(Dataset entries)
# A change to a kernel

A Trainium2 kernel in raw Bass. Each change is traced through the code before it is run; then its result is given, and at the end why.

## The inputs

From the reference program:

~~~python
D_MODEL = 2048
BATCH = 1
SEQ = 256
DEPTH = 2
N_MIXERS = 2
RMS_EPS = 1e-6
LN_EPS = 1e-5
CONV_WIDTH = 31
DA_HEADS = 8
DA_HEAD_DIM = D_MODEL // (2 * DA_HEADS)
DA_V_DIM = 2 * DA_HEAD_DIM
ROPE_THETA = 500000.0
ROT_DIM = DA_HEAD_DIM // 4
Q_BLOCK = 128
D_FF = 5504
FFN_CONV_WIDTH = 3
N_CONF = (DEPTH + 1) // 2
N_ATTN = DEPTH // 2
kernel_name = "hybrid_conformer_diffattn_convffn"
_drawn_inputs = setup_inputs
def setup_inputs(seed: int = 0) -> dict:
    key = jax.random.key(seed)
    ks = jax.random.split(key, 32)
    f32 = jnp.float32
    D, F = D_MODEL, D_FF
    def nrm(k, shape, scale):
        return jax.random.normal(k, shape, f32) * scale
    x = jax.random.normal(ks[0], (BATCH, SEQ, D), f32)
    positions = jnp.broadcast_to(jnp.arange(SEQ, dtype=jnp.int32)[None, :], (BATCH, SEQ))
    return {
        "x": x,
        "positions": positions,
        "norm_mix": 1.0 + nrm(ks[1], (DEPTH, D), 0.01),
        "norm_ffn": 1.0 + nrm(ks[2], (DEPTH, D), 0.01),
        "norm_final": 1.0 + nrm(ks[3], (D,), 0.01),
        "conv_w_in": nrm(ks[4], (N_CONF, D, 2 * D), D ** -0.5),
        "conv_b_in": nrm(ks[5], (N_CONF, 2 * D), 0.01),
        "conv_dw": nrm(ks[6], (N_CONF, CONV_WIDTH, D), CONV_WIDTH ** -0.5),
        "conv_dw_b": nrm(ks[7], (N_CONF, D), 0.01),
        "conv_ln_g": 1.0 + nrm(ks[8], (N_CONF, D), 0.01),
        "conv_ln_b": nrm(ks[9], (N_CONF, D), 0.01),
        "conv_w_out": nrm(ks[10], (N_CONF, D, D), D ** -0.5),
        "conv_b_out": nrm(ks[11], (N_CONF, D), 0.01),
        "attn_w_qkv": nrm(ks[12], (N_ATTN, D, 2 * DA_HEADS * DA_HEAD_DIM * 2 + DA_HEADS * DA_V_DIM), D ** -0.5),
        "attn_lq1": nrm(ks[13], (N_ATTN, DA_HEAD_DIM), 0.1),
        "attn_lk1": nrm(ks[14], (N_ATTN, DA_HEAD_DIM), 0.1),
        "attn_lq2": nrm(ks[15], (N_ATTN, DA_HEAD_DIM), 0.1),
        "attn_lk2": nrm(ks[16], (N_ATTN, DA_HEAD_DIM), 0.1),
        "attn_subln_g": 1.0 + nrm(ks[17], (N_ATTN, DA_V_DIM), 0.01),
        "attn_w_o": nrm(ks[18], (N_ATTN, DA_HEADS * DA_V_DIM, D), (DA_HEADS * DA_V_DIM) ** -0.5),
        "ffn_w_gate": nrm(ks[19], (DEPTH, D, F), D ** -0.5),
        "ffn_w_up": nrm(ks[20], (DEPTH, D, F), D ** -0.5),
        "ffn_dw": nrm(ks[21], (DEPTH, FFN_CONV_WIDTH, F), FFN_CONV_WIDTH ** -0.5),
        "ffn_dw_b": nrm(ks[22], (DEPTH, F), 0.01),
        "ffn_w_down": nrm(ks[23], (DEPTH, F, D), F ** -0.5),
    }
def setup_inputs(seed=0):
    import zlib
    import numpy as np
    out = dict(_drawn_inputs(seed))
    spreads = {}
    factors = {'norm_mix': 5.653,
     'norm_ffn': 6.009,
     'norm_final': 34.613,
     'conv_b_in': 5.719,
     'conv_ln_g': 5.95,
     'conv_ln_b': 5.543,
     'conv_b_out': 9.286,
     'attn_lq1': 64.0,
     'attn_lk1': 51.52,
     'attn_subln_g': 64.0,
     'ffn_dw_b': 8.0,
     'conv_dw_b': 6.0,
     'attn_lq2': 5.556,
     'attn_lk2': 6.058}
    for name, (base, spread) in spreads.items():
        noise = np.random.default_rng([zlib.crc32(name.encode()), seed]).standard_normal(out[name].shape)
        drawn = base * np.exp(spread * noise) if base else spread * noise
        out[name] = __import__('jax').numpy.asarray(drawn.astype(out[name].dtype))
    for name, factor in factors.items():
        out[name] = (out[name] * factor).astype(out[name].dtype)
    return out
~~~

■ TASK PROMPT ■
Output the records exactly.

■ WRITTEN REPLY ■
# A change to a kernel

A Trainium2 kernel in raw Bass. Each change is traced through the code before it is run; then its result is given, and at the end why.

## The inputs

From the reference program:

~~~python
D_MODEL = 2048
BATCH = 1
SEQ = 256
DEPTH = 2
N_MIXERS = 2
RMS_EPS = 1e-6
LN_EPS = 1e-5
CONV_WIDTH = 31
DA_HEADS = 8
DA_HEAD_DIM = D_MODEL // (2 * DA_HEADS)
DA_V_DIM = 2 * DA_HEAD_DIM
ROPE_THETA = 500000.0
ROT_DIM = DA_HEAD_DIM // 4
Q_BLOCK = 128
D_FF = 5504
FFN_CONV_WIDTH = 3
N_CONF = (DEPTH + 1) // 2
N_ATTN = DEPTH // 2
kernel_name = "hybrid_conformer_diffattn_convffn"
_drawn_inputs = setup_inputs
def setup_inputs(seed: int = 0) -> dict:
    key = jax.random.key(seed)
    ks = jax.random.split(key, 32)
    f32 = jnp.float32
    D, F = D_MODEL, D_FF
    def nrm(k, shape, scale):
        return jax.random.normal(k, shape, f32) * scale
    x = jax.random.normal(ks[0], (BATCH, SEQ, D), f32)
    positions = jnp.broadcast_to(jnp.arange(SEQ, dtype=jnp.int32)[None, :], (BATCH, SEQ))
    return {
        "x": x,
        "positions": positions,
        "norm_mix": 1.0 + nrm(ks[1], (DEPTH, D), 0.01),
        "norm_ffn": 1.0 + nrm(ks[2], (DEPTH, D), 0.01),
        "norm_final": 1.0 + nrm(ks[3], (D,), 0.01),
        "conv_w_in": nrm(ks[4], (N_CONF, D, 2 * D), D ** -0.5),
        "conv_b_in": nrm(ks[5], (N_CONF, 2 * D), 0.01),
        "conv_dw": nrm(ks[6], (N_CONF, CONV_WIDTH, D), CONV_WIDTH ** -0.5),
        "conv_dw_b": nrm(ks[7], (N_CONF, D), 0.01),
        "conv_ln_g": 1.0 + nrm(ks[8], (N_CONF, D), 0.01),
        "conv_ln_b": nrm(ks[9], (N_CONF, D), 0.01),
        "conv_w_out": nrm(ks[10], (N_CONF, D, D), D ** -0.5),
        "conv_b_out": nrm(ks[11], (N_CONF, D), 0.01),
        "attn_w_qkv": nrm(ks[12], (N_ATTN, D, 2 * DA_HEADS * DA_HEAD_DIM * 2 + DA_HEADS * DA_V_DIM), D ** -0.5),
        "attn_lq1": nrm(ks[13], (N_ATTN, DA_HEAD_DIM), 0.1),
        "attn_lk1": nrm(ks[14], (N_ATTN, DA_HEAD_DIM), 0.1),
        "attn_lq2": nrm(ks[15], (N_ATTN, DA_HEAD_DIM), 0.1),
        "attn_lk2": nrm(ks[16], (N_ATTN, DA_HEAD_DIM), 0.1),
        "attn_subln_g": 1.0 + nrm(ks[17], (N_ATTN, DA_V_DIM), 0.01),
        "attn_w_o": nrm(ks[18], (N_ATTN, DA_HEADS * DA_V_DIM, D), (DA_HEADS * DA_V_DIM) ** -0.5),
        "ffn_w_gate": nrm(ks[19], (DEPTH, D, F), D ** -0.5),
        "ffn_w_up": nrm(ks[20], (DEPTH, D, F), D ** -0.5),
        "ffn_dw": nrm(ks[21], (DEPTH, FFN_CONV_WIDTH, F), FFN_CONV_WIDTH ** -0.5),
        "ffn_dw_b": nrm(ks[22], (DEPTH, F), 0.01),
        "ffn_w_down": nrm(ks[23], (DEPTH, F, D), F ** -0.5),
    }
def setup_inputs(seed=0):
    import zlib
    import numpy as np
    out = dict(_drawn_inputs(seed))
    spreads = {}
    factors = {'norm_mix': 5.653,
     'norm_ffn': 6.009,
     'norm_final': 34.613,
     'conv_b_in': 5.719,
     'conv_ln_g': 5.95,
     'conv_ln_b': 5.543,
     'conv_b_out': 9.286,
     'attn_lq1': 64.0,
     'attn_lk1': 51.52,
     'attn_subln_g': 64.0,
     'ffn_dw_b': 8.0,
     'conv_dw_b': 6.0,
     'attn_lq2': 5.556,
     'attn_lk2': 6.058}
    for name, (base, spread) in spreads.items():
        noise = np.random.default_rng([zlib.crc32(name.encode()), seed]).standard_normal(out[name].shape)
        drawn = base * np.exp(spread * noise) if base else spread * noise
        out[name] = __import__('jax').numpy.asarray(drawn.astype(out[name].dtype))
    for name, factor in factors.items():
        out[name] = (out[name] * factor).astype(out[name].dtype)
    return out
~~~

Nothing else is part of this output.